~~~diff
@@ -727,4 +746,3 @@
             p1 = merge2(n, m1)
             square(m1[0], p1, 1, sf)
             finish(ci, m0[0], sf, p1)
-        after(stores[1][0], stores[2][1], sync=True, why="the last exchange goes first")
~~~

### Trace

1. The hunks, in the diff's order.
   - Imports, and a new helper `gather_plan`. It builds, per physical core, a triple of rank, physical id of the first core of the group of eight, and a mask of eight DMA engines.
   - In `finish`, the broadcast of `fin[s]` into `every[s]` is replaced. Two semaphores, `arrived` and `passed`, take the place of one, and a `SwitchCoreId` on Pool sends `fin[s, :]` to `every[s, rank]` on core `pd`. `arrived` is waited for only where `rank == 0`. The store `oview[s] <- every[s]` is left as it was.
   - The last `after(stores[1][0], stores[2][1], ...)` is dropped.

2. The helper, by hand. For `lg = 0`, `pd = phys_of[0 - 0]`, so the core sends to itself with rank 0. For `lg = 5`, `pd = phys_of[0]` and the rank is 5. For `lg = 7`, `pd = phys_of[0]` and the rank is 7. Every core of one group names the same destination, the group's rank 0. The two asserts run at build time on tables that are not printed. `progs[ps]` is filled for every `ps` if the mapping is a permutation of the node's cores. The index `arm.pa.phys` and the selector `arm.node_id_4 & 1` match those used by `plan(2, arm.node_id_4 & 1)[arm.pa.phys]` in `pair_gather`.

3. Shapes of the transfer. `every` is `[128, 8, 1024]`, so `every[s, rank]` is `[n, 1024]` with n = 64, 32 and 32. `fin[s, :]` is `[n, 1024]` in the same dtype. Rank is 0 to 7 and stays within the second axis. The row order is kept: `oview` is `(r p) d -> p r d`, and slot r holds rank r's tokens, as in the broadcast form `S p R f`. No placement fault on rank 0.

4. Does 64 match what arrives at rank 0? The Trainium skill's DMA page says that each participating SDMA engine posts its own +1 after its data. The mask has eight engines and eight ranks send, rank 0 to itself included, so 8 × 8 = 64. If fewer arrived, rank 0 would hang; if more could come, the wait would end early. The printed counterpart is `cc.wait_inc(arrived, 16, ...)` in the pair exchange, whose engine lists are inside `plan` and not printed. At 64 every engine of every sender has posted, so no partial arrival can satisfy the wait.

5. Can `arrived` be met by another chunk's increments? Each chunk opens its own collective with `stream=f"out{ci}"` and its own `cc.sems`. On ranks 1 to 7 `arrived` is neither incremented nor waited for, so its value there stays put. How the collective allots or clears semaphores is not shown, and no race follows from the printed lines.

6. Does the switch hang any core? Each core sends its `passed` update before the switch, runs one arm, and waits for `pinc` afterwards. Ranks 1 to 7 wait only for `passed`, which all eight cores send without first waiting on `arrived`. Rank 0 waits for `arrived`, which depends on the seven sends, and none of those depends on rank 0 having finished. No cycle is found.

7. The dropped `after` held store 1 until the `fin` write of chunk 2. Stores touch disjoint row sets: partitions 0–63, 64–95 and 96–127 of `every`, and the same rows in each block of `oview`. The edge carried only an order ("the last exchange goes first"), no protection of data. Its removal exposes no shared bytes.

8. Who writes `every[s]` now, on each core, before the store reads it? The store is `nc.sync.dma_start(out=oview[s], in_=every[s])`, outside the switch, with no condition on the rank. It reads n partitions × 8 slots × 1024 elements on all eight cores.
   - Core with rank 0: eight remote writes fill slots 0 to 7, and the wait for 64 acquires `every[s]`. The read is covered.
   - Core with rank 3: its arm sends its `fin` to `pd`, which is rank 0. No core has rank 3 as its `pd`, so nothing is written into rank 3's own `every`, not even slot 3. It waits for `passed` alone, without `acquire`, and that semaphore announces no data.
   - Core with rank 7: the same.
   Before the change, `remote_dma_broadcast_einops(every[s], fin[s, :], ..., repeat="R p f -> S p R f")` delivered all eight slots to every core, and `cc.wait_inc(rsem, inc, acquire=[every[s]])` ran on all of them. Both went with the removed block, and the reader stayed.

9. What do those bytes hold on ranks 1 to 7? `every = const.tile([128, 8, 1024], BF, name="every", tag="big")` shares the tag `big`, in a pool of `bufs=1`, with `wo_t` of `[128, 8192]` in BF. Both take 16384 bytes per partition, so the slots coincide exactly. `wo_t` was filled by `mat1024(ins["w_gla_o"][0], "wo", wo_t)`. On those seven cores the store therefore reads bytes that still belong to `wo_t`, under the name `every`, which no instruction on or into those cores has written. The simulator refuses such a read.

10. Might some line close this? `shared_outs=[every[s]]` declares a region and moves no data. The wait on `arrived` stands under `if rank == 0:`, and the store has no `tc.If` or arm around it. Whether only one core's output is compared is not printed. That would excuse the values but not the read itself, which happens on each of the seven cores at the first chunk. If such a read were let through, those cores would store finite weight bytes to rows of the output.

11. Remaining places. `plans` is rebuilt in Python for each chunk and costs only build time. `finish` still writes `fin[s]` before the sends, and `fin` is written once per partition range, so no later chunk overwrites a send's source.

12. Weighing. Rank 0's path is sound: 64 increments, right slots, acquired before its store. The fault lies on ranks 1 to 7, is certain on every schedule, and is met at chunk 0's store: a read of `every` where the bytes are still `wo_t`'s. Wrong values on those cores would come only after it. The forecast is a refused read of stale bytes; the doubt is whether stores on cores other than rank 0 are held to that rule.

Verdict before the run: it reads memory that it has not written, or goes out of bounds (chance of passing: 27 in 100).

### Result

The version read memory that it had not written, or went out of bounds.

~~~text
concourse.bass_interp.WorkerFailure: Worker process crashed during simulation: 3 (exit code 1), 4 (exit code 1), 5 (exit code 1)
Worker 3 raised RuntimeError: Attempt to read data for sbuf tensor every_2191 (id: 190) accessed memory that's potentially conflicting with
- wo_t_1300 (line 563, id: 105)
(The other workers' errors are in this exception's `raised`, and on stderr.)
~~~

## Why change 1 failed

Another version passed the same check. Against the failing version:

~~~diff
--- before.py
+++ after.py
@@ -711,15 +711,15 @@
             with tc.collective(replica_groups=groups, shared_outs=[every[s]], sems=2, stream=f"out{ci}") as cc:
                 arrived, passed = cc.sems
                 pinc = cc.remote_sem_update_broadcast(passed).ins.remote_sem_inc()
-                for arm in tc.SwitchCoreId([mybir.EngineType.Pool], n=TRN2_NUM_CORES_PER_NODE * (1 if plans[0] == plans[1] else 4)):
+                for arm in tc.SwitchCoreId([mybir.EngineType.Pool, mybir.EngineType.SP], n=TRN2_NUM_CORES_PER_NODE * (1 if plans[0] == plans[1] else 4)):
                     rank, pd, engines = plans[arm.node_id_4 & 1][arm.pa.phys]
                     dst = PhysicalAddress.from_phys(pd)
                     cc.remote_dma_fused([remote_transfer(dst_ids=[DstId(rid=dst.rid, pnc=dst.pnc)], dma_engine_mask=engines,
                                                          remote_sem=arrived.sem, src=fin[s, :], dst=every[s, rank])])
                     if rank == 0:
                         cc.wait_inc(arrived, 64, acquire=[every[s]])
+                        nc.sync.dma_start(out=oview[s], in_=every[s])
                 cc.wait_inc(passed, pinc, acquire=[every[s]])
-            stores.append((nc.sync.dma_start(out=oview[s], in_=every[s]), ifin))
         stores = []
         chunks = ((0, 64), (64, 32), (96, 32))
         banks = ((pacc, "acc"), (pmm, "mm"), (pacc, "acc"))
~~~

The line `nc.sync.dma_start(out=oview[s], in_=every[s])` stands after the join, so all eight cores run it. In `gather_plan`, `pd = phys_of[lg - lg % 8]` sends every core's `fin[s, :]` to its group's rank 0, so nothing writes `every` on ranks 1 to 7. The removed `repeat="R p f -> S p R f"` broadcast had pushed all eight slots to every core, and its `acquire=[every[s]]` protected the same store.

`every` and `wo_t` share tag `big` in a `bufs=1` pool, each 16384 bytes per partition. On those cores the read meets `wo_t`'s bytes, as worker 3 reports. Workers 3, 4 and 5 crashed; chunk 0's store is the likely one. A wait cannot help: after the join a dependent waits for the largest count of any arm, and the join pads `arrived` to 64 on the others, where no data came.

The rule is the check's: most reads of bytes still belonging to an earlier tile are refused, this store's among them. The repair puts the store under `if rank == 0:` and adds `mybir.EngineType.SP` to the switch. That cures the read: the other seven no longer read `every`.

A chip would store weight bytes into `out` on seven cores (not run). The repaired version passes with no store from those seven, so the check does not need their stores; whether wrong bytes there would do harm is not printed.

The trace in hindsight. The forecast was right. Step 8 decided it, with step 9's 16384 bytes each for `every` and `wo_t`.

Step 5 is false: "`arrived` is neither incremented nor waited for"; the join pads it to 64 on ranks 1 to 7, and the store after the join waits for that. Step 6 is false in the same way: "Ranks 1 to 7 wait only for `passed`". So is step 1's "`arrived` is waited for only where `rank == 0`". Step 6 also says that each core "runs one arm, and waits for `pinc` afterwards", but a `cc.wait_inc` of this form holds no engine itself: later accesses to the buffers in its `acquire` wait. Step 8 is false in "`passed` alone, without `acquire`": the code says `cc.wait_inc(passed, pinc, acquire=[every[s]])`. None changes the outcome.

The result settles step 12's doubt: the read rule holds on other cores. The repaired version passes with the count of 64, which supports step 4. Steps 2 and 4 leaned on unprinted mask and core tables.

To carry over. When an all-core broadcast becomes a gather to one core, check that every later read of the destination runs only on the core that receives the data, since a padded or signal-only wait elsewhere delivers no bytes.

# What to do
Your task is to copy each line of the entries that includes the word "order".

# Written answer
1. The hunks, in the diff's order.
3. Shapes of the transfer. `every` is `[128, 8, 1024]`, so `every[s, rank]` is `[n, 1024]` with n = 64, 32 and 32. `fin[s, :]` is `[n, 1024]` in the same dtype. Rank is 0 to 7 and stays within the second axis. The row order is kept: `oview` is `(r p) d -> p r d`, and slot r holds rank r's tokens, as in the broadcast form `S p R f`. No placement fault on rank 0.
7. The dropped `after` held store 1 until the `fin` write of chunk 2. Stores touch disjoint row sets: partitions 0–63, 64–95 and 96–127 of `every`, and the same rows in each block of `oview`. The edge carried only an order ("the last exchange goes first"), no protection of data. Its removal exposes no shared bytes.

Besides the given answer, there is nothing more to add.